* [YOUR TASK] Examine each line of the data. Copy those that contain the string "lines".

Stored entries:

*-*-*

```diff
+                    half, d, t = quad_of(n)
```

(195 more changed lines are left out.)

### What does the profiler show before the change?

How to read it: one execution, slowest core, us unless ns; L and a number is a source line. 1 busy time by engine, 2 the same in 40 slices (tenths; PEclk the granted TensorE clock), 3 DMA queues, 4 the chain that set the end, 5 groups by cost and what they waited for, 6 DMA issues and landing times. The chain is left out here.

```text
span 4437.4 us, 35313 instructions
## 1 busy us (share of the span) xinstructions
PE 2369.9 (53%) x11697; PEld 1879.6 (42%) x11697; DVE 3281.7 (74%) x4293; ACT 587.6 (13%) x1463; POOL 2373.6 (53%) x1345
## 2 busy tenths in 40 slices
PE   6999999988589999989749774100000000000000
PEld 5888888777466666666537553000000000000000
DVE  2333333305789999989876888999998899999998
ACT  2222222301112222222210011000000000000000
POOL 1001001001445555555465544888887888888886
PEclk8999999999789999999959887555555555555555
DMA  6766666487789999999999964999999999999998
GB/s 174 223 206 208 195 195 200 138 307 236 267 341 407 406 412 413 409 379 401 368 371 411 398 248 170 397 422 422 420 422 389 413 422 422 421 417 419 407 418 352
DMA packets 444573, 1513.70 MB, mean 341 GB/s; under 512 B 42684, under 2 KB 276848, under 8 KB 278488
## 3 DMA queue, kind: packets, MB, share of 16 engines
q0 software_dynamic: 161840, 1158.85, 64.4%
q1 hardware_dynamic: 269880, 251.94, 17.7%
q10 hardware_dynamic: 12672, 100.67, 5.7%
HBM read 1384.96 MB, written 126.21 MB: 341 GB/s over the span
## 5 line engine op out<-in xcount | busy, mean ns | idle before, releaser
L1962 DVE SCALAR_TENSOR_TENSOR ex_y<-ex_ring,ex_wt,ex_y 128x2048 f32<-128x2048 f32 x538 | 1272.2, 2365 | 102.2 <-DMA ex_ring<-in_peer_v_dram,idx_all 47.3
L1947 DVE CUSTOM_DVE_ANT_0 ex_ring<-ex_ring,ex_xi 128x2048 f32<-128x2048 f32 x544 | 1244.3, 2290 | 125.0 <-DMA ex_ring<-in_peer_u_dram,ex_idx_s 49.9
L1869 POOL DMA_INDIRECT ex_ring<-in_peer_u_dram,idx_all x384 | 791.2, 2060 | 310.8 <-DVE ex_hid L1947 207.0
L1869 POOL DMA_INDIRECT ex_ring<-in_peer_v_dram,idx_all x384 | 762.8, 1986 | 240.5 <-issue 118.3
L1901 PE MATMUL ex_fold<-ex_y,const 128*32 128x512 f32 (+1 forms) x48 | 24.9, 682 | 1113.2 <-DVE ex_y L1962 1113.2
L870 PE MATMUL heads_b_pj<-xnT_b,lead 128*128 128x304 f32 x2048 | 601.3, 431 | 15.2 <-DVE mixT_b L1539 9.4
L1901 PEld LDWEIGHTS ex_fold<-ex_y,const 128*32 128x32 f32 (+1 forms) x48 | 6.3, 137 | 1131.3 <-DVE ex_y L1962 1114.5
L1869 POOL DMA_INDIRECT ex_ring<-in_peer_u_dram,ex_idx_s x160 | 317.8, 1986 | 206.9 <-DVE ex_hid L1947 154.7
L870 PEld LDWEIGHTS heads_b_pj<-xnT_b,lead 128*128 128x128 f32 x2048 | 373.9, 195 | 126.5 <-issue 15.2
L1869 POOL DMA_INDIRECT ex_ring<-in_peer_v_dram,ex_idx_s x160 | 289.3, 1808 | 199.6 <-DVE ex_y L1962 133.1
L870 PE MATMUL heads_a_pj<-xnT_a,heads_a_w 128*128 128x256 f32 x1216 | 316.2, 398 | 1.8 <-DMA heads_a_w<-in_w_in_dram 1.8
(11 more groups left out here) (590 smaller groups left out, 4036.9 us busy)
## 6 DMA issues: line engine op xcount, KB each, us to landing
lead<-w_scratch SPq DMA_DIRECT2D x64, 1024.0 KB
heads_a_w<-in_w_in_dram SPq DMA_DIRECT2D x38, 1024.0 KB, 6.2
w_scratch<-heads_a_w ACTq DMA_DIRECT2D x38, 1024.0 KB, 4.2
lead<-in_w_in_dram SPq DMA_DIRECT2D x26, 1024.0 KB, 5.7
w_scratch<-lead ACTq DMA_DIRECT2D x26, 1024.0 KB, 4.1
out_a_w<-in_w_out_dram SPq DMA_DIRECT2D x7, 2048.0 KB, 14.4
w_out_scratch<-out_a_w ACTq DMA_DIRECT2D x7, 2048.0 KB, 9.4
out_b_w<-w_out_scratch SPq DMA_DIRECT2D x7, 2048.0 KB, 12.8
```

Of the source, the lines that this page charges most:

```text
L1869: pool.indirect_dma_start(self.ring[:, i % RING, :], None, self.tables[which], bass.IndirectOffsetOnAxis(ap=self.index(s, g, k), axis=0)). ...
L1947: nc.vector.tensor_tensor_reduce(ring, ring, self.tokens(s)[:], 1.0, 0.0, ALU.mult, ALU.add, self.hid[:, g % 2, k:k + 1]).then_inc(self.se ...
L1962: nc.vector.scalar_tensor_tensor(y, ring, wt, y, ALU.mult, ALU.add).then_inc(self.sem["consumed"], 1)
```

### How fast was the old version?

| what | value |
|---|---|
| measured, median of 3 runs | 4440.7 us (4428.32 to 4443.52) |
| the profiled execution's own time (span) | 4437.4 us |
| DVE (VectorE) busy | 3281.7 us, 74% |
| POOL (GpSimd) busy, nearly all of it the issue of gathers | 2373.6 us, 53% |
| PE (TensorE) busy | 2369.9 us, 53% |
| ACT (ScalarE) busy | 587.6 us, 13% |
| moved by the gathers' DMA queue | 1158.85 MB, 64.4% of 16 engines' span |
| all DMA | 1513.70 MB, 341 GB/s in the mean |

*-*-*

* [WORKED SOLUTION]
(195 more changed lines are left out.)
Of the source, the lines that this page charges most:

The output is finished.